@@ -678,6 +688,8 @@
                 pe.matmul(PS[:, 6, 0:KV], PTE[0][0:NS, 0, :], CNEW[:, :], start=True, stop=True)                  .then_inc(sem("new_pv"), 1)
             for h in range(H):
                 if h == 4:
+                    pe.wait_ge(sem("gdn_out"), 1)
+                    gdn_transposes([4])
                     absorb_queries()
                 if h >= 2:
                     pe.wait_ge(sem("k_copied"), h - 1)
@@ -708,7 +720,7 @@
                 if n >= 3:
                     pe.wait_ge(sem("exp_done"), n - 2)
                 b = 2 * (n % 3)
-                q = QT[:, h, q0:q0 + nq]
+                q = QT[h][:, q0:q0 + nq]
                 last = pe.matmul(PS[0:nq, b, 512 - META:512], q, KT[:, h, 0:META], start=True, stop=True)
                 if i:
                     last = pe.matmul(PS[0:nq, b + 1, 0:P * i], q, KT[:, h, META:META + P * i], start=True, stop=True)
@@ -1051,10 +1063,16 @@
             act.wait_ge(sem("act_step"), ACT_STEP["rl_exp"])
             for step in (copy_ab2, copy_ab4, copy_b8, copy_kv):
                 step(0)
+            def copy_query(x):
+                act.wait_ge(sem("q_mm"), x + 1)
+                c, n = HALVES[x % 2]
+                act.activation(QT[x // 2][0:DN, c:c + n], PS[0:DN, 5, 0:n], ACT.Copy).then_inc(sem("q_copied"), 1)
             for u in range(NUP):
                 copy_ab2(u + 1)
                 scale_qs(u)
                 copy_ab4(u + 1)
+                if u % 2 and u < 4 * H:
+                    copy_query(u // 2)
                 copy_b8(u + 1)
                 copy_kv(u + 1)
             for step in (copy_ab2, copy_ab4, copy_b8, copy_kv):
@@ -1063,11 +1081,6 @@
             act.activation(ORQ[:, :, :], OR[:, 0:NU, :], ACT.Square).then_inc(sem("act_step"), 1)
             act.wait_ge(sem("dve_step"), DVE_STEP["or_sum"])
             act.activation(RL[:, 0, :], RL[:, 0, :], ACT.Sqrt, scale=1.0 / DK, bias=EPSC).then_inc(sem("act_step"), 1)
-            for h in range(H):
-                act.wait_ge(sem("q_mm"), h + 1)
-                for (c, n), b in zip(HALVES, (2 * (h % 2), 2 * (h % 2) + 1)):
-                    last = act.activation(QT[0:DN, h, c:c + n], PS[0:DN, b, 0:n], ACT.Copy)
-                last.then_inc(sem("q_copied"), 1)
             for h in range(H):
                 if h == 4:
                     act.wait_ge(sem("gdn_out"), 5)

Task objective: Find "in zip(HALVES, (2" in the data above, then repeat that line and all lines after it exactly, ending with the final line.

Worked solution:
-                for (c, n), b in zip(HALVES, (2 * (h % 2), 2 * (h % 2) + 1)):
-                    last = act.activation(QT[0:DN, h, c:c + n], PS[0:DN, b, 0:n], ACT.Copy)
-                last.then_inc(sem("q_copied"), 1)
             for h in range(H):
                 if h == 4:
                     act.wait_ge(sem("gdn_out"), 5)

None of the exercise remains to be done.